RECORDS: Begin

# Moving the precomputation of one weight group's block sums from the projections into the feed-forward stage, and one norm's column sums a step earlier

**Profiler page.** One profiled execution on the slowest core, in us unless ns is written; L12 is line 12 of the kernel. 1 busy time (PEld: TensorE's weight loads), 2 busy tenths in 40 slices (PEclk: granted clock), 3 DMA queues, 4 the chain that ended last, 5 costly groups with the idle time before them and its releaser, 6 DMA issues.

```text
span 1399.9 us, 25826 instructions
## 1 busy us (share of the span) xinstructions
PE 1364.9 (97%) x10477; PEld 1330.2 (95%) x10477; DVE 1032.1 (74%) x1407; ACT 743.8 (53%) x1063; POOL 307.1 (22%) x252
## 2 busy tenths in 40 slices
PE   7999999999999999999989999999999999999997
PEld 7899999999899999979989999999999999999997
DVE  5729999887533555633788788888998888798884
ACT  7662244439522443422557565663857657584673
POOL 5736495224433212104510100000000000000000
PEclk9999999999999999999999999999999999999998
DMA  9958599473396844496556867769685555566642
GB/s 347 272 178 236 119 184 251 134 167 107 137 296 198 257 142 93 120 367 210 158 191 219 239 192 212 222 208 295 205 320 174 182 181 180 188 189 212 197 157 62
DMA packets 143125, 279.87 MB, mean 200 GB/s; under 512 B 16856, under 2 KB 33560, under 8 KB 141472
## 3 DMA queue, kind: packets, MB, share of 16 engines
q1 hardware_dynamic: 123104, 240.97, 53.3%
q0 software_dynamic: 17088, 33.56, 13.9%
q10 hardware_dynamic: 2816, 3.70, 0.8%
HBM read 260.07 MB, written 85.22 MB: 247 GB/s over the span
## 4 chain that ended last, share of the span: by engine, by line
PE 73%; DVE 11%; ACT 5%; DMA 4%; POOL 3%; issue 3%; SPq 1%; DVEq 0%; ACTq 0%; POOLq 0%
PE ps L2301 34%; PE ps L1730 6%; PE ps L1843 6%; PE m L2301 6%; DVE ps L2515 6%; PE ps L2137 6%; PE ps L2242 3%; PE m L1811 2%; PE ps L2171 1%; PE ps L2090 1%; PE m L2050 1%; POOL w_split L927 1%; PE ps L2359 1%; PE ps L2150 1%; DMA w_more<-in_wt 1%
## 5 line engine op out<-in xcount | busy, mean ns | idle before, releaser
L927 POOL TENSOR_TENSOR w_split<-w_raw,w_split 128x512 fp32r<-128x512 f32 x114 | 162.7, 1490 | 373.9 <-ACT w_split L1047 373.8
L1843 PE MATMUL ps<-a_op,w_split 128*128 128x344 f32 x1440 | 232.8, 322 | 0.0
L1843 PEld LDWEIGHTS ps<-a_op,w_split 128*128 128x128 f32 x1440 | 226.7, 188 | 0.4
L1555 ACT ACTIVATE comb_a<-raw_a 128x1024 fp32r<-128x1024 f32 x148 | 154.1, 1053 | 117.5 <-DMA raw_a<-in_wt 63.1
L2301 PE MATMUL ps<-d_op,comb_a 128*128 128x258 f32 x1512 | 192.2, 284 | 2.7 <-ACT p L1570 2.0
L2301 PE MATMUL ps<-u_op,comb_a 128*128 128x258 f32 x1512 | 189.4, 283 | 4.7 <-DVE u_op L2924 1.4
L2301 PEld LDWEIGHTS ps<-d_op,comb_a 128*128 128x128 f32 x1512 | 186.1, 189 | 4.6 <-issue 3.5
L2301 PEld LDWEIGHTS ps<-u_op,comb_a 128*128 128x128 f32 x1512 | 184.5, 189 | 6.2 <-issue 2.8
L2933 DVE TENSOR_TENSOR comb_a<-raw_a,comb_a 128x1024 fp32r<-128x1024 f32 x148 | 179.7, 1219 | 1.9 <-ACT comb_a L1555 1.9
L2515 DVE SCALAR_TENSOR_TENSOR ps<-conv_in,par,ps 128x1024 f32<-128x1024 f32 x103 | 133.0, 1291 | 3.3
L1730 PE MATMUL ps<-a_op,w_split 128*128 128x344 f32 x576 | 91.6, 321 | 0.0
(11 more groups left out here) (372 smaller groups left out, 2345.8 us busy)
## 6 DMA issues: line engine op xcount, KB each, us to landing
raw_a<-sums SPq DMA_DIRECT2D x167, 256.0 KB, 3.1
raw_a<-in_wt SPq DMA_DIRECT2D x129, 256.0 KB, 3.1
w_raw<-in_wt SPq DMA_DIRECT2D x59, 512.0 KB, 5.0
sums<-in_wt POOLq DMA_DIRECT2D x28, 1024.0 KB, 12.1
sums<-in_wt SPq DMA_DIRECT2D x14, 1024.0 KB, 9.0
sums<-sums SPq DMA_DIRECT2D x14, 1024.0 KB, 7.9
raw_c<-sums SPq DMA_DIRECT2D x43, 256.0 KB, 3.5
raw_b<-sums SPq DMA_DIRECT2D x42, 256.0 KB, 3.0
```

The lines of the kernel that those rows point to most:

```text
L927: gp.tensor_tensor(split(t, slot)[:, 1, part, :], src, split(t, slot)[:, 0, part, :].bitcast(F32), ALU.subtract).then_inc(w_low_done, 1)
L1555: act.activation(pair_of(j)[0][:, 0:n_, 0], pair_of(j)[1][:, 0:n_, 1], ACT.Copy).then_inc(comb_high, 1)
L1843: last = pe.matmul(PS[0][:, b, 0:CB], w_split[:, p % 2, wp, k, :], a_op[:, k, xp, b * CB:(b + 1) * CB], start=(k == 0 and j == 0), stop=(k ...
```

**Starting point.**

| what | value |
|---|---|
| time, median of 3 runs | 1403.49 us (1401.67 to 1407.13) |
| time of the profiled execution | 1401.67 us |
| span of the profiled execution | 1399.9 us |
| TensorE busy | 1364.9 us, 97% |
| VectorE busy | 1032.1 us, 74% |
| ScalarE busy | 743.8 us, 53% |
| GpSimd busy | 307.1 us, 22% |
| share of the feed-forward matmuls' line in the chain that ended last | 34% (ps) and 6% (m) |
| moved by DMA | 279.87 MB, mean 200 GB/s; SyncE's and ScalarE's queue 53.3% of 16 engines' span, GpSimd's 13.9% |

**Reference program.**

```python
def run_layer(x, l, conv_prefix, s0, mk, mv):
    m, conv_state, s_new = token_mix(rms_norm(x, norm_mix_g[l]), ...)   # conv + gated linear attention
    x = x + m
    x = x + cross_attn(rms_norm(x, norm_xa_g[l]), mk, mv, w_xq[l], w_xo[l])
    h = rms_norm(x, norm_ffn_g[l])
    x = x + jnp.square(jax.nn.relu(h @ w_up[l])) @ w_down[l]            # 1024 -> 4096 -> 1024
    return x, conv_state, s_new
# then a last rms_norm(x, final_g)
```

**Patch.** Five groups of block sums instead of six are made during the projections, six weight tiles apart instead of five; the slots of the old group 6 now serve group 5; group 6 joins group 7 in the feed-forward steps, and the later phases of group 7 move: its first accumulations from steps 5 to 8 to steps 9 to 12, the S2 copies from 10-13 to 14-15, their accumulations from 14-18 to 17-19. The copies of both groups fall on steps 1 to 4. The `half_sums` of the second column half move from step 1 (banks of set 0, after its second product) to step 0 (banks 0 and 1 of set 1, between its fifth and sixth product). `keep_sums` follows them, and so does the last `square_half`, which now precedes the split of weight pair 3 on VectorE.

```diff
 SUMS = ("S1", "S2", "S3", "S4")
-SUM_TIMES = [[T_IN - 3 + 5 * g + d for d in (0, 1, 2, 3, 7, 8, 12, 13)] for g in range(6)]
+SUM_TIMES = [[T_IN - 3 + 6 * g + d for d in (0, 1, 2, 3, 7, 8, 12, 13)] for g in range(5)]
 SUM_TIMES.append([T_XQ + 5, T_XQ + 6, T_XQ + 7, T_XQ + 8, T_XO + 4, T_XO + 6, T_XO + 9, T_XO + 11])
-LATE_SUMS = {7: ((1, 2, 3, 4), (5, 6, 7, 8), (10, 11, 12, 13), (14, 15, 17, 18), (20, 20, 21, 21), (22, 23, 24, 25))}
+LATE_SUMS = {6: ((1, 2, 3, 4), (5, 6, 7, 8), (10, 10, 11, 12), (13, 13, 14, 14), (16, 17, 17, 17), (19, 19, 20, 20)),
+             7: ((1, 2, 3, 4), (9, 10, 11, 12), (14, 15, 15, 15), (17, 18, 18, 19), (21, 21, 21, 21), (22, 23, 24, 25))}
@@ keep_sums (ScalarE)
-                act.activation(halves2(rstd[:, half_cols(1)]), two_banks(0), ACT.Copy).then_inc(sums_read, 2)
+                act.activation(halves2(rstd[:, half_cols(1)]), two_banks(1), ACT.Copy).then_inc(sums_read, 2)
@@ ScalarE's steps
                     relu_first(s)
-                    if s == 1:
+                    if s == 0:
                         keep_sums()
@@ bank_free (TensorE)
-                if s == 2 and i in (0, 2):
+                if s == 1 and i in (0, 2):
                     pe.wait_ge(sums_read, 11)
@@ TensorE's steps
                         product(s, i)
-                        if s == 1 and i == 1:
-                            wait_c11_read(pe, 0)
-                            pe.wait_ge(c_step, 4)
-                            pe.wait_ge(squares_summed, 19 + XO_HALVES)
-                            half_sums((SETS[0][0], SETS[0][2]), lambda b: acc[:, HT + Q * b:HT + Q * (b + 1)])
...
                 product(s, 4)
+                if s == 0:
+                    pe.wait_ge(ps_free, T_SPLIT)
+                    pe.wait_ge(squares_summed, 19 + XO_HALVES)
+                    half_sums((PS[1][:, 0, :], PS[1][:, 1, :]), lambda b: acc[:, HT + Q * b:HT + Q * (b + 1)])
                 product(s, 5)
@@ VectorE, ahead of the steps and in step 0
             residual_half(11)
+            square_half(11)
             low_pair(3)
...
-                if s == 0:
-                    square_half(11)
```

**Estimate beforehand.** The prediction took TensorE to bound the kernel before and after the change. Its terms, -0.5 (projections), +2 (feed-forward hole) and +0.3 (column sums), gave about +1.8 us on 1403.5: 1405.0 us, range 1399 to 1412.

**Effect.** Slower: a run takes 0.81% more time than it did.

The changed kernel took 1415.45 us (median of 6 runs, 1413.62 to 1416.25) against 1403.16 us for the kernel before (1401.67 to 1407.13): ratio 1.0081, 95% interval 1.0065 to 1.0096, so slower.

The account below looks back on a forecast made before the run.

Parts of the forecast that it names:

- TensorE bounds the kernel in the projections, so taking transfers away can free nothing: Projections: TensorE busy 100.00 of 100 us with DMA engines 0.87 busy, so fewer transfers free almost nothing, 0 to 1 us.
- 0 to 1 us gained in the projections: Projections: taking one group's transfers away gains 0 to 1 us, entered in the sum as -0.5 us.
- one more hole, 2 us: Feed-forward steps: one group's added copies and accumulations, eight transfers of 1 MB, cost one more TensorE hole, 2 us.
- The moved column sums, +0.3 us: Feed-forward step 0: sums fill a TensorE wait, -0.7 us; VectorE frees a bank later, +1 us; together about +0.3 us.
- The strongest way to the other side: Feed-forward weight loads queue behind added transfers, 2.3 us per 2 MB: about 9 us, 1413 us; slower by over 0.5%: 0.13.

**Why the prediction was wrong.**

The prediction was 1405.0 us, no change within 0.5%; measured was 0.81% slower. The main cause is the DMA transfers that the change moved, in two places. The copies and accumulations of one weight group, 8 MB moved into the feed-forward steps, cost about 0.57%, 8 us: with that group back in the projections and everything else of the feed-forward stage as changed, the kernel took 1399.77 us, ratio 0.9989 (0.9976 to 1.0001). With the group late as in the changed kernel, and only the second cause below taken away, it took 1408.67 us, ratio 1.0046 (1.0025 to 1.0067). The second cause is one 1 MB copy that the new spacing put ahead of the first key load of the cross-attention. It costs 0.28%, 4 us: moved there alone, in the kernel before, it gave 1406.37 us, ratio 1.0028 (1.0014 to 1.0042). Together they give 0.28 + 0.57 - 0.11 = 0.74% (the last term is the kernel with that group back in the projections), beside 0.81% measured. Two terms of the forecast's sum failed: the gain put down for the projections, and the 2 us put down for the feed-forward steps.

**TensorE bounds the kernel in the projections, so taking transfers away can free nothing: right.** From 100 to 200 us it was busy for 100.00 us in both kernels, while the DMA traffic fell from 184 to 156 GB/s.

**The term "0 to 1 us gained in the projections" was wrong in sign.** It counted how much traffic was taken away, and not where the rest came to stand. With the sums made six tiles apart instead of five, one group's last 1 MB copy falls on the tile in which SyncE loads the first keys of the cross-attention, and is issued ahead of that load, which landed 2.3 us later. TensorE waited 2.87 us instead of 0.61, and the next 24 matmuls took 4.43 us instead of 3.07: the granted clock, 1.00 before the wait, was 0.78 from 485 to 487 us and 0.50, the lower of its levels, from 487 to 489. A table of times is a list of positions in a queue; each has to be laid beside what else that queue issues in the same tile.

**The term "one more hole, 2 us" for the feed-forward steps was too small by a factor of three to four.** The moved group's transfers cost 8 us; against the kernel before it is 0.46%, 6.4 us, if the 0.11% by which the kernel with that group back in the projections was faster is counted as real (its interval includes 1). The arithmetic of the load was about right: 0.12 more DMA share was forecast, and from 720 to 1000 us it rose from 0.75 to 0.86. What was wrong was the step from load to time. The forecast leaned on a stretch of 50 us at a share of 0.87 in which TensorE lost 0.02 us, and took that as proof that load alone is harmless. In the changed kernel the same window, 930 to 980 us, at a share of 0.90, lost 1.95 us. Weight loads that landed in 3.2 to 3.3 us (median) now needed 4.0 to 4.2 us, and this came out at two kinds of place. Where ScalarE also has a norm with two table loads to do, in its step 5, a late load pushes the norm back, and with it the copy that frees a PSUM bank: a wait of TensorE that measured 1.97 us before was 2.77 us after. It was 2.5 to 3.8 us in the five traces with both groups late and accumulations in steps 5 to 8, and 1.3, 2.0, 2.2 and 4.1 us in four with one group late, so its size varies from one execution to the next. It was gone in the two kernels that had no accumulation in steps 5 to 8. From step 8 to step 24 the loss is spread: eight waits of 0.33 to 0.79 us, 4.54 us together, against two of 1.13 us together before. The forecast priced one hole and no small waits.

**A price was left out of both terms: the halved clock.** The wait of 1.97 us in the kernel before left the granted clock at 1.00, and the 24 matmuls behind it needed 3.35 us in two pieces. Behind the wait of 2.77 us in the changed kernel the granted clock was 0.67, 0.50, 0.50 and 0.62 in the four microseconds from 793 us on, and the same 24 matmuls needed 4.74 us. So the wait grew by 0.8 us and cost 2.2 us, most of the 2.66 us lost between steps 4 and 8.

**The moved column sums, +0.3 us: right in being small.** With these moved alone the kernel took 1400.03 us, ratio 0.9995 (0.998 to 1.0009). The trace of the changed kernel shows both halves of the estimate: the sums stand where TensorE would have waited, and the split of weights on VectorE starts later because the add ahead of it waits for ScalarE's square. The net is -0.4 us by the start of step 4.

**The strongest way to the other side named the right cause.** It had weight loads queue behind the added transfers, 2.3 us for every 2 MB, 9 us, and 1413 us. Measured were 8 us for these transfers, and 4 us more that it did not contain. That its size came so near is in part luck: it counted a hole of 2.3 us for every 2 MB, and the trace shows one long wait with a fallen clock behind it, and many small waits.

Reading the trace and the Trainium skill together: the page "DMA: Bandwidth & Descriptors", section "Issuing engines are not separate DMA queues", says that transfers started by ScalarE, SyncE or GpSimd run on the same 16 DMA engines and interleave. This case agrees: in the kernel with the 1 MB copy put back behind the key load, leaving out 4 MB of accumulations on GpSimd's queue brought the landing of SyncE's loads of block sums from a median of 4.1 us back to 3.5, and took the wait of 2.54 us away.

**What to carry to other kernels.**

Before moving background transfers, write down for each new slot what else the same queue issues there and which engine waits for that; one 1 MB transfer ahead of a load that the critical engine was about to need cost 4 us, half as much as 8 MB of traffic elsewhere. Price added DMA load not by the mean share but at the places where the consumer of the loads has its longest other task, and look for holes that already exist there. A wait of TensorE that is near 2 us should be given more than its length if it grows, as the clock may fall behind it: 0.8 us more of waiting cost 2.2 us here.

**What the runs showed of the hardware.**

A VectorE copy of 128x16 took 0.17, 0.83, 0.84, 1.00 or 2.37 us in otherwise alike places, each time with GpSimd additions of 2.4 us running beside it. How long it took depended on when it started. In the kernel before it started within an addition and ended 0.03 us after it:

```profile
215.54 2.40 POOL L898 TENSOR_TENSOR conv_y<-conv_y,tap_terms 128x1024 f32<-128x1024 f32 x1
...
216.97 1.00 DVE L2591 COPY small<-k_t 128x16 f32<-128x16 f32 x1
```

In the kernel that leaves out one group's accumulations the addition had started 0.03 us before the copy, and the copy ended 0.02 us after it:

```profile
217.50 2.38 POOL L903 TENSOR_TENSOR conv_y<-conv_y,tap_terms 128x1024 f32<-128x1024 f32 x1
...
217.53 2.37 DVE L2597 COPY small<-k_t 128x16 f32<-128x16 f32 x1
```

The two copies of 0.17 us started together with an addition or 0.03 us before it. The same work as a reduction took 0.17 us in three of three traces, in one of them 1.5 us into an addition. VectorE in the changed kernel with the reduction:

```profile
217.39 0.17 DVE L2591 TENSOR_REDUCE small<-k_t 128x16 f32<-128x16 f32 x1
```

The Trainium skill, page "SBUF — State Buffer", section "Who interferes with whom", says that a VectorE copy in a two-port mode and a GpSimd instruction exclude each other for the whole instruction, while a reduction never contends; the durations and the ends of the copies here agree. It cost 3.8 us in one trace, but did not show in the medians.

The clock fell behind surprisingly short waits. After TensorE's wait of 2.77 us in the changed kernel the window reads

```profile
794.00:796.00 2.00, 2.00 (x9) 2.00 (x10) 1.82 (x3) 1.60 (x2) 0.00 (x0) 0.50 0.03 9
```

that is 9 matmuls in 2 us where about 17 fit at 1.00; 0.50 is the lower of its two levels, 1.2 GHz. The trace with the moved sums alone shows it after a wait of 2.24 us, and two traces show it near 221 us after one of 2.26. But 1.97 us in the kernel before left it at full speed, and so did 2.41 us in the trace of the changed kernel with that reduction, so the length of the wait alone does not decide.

RECORDS: End

• WORK ORDER
Proceeding from the line containing "- TensorE bounds" through the line containing "- The moved", transcribe the lines above exactly, both end lines included.

• EXERCISE ANSWER
- TensorE bounds the kernel in the projections, so taking transfers away can free nothing: Projections: TensorE busy 100.00 of 100 us with DMA engines 0.87 busy, so fewer transfers free almost nothing, 0 to 1 us.
- 0 to 1 us gained in the projections: Projections: taking one group's transfers away gains 0 to 1 us, entered in the sum as -0.5 us.
- one more hole, 2 us: Feed-forward steps: one group's added copies and accumulations, eight transfers of 1 MB, cost one more TensorE hole, 2 us.
- The moved column sums, +0.3 us: Feed-forward step 0: sums fill a TensorE wait, -0.7 us; VectorE frees a bank later, +1 us; together about +0.3 us.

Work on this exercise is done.